REQUIREMENT:
What number of lines in the records below hold the word "packets"? Give that number alone.

DATA EXTRACTS:
- Opening Delimiter -

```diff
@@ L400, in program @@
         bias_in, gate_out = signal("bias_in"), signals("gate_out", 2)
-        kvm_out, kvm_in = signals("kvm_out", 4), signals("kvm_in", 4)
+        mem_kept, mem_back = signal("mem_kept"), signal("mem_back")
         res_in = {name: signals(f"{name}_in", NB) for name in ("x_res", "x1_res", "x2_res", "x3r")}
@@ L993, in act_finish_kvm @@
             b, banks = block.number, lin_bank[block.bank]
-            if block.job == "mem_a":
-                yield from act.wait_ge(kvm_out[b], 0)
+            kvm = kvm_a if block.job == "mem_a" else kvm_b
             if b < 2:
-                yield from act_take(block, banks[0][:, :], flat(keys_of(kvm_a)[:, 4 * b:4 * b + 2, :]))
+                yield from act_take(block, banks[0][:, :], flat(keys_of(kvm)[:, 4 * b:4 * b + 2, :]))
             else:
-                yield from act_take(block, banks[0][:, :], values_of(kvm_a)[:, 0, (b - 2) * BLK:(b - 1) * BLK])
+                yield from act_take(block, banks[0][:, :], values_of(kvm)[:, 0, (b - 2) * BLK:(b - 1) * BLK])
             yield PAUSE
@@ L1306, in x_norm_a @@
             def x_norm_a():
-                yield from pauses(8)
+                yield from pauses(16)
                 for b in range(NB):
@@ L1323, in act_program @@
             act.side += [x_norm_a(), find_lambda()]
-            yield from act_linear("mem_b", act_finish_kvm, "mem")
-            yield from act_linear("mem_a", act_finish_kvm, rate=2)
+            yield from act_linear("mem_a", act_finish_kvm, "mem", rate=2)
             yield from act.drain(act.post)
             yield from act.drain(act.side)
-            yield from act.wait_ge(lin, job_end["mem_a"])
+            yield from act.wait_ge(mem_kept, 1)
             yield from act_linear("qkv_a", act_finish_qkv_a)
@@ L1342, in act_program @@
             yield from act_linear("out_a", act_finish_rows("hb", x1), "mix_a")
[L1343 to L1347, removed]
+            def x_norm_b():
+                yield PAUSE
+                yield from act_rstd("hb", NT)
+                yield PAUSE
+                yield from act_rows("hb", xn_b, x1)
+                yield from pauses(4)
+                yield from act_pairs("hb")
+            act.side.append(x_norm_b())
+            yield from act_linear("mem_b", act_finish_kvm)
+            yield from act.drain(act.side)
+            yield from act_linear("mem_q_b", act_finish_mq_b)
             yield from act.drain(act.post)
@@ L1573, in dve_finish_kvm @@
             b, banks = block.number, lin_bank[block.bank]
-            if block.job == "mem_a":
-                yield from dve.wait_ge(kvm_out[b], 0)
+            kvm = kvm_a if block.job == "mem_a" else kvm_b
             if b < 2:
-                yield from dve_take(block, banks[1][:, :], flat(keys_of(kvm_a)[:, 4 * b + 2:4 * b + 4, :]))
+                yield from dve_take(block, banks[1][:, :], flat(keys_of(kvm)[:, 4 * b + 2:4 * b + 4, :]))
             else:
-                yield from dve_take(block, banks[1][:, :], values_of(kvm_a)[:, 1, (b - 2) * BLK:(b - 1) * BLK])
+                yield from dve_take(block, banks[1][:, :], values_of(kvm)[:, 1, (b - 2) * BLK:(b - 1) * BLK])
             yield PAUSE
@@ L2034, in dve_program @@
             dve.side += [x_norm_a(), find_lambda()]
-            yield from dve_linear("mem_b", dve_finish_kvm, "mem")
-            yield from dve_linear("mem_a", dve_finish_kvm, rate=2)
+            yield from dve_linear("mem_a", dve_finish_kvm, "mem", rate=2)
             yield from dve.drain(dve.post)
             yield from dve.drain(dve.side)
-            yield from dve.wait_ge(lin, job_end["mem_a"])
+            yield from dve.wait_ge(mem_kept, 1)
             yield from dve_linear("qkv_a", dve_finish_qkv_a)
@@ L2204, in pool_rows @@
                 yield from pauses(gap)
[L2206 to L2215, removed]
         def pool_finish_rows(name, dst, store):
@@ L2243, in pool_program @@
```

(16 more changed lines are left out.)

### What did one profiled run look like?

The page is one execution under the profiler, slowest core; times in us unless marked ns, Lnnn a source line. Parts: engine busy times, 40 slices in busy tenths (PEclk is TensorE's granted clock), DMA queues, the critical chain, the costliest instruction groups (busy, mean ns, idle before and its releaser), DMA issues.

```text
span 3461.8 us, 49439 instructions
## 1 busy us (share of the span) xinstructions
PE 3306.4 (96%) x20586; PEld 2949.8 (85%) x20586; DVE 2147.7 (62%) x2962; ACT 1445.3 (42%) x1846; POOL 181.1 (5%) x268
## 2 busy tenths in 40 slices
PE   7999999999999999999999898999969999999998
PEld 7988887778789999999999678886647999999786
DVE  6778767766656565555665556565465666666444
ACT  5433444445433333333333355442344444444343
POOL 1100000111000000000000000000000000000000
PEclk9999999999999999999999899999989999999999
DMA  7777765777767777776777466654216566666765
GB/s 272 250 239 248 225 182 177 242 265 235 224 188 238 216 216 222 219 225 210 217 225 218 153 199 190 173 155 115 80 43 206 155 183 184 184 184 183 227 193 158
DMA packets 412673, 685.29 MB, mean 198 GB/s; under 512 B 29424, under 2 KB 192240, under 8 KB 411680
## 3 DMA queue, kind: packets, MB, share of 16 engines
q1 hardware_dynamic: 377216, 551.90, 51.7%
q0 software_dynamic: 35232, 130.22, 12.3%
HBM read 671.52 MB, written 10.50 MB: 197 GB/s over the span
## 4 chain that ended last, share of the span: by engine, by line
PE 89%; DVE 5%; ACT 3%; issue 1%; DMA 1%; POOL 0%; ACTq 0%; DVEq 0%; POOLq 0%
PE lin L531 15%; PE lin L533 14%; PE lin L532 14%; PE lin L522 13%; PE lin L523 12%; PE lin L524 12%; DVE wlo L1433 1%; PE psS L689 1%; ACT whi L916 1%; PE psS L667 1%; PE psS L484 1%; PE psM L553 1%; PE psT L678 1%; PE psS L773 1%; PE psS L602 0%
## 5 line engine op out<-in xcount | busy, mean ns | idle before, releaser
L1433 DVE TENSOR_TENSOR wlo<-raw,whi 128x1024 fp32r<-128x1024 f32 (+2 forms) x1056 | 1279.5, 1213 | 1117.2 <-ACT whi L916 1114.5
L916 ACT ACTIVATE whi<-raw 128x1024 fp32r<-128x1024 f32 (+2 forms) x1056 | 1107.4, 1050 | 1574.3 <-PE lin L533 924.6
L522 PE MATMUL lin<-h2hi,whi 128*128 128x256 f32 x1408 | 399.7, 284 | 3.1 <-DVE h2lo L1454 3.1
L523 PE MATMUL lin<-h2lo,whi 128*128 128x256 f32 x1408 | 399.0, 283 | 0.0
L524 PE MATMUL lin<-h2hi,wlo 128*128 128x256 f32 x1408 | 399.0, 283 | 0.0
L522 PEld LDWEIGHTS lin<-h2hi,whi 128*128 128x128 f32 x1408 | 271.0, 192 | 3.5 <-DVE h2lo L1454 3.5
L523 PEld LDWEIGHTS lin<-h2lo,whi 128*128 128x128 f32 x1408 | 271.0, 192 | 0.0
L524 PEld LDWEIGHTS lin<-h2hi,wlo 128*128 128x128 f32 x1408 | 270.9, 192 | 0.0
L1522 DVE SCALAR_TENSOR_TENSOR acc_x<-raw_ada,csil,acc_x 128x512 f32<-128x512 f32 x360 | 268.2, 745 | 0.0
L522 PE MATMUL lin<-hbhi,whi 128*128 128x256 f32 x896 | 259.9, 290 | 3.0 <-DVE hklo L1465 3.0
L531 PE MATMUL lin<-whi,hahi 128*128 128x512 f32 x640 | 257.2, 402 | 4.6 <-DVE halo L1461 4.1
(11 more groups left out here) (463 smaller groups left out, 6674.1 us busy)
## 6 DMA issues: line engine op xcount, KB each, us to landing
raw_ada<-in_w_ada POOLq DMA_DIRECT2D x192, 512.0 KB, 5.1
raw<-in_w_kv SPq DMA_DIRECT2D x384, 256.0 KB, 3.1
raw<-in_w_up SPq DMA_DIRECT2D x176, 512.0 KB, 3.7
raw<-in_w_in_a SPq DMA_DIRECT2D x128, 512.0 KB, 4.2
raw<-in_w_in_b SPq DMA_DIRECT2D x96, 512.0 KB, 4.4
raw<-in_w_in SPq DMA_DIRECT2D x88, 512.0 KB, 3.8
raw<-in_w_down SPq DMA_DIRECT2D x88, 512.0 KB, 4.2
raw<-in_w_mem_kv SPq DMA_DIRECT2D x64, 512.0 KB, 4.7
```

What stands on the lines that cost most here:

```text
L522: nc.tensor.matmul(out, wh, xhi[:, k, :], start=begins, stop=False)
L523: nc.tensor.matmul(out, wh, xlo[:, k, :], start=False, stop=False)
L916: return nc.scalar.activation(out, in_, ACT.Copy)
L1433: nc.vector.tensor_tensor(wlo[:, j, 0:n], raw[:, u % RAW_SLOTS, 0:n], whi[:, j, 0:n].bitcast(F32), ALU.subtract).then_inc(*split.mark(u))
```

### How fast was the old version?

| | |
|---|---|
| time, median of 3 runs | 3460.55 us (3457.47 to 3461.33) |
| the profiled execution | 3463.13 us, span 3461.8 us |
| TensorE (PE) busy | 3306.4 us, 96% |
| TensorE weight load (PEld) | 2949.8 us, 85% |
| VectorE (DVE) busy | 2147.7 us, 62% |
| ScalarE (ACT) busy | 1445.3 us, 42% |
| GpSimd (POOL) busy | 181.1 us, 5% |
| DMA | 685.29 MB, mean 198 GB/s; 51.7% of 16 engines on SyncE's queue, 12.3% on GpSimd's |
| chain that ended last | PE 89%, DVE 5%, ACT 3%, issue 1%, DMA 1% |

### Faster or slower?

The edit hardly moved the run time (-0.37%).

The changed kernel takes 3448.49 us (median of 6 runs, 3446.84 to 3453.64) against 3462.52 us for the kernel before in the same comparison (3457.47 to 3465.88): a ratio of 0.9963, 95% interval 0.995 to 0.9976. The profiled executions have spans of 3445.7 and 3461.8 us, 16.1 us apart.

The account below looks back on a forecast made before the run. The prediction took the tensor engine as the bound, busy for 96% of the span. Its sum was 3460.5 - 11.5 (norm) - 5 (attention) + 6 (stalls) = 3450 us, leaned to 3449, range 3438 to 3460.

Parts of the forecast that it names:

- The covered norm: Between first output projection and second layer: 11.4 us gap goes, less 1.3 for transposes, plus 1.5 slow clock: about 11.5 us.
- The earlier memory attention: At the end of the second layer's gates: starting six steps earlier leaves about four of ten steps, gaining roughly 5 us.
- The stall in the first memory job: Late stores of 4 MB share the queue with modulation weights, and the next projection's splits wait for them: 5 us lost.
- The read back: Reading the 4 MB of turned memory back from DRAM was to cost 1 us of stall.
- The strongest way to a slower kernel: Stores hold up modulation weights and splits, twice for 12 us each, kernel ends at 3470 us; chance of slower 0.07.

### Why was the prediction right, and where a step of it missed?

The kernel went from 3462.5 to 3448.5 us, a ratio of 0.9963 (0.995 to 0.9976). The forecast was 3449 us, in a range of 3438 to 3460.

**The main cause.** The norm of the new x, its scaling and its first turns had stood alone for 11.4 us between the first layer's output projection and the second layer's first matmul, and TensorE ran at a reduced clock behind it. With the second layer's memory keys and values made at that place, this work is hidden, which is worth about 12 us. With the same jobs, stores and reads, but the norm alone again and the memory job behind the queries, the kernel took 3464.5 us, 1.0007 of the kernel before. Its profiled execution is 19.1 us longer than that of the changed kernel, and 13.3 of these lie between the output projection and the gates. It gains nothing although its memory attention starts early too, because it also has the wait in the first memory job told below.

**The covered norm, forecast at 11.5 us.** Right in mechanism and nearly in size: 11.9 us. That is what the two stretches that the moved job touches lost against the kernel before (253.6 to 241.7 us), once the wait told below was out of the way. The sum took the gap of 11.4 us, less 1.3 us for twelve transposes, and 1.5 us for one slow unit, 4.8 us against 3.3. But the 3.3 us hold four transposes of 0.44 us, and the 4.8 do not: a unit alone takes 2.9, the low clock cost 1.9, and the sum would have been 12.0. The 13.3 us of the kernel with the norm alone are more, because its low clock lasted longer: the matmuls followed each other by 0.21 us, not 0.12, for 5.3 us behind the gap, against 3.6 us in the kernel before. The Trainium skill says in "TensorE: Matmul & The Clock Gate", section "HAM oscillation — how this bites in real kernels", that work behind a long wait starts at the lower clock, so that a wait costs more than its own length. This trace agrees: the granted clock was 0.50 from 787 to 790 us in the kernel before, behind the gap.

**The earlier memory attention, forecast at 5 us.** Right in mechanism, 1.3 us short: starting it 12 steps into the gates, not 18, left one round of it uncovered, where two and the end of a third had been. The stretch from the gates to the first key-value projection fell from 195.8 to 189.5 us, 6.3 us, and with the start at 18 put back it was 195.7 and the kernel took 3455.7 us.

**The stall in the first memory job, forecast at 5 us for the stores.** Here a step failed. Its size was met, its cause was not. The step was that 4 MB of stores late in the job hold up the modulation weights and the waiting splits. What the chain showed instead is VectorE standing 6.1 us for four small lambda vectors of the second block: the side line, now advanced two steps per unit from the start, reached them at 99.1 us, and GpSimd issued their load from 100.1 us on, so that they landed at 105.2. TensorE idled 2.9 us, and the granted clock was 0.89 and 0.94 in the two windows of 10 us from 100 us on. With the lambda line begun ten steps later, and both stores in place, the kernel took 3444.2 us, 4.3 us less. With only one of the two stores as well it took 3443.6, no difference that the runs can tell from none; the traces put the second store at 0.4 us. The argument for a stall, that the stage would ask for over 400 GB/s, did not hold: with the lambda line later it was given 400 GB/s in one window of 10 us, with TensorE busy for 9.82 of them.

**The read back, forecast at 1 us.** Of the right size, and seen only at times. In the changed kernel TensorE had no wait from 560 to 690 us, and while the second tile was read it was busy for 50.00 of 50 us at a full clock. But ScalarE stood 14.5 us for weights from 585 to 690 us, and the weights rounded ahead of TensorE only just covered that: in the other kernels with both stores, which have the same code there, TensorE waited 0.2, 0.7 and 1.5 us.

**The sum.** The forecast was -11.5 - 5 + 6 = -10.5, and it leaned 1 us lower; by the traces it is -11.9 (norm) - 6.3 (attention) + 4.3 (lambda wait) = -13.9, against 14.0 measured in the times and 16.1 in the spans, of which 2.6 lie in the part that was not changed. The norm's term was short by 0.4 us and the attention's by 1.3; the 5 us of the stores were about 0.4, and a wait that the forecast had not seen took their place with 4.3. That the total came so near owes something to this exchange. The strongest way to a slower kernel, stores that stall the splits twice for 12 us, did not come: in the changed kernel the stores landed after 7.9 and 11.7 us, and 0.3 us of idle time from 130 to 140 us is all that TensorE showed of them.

- Closing Delimiter -

YOUR SOLUTION:
2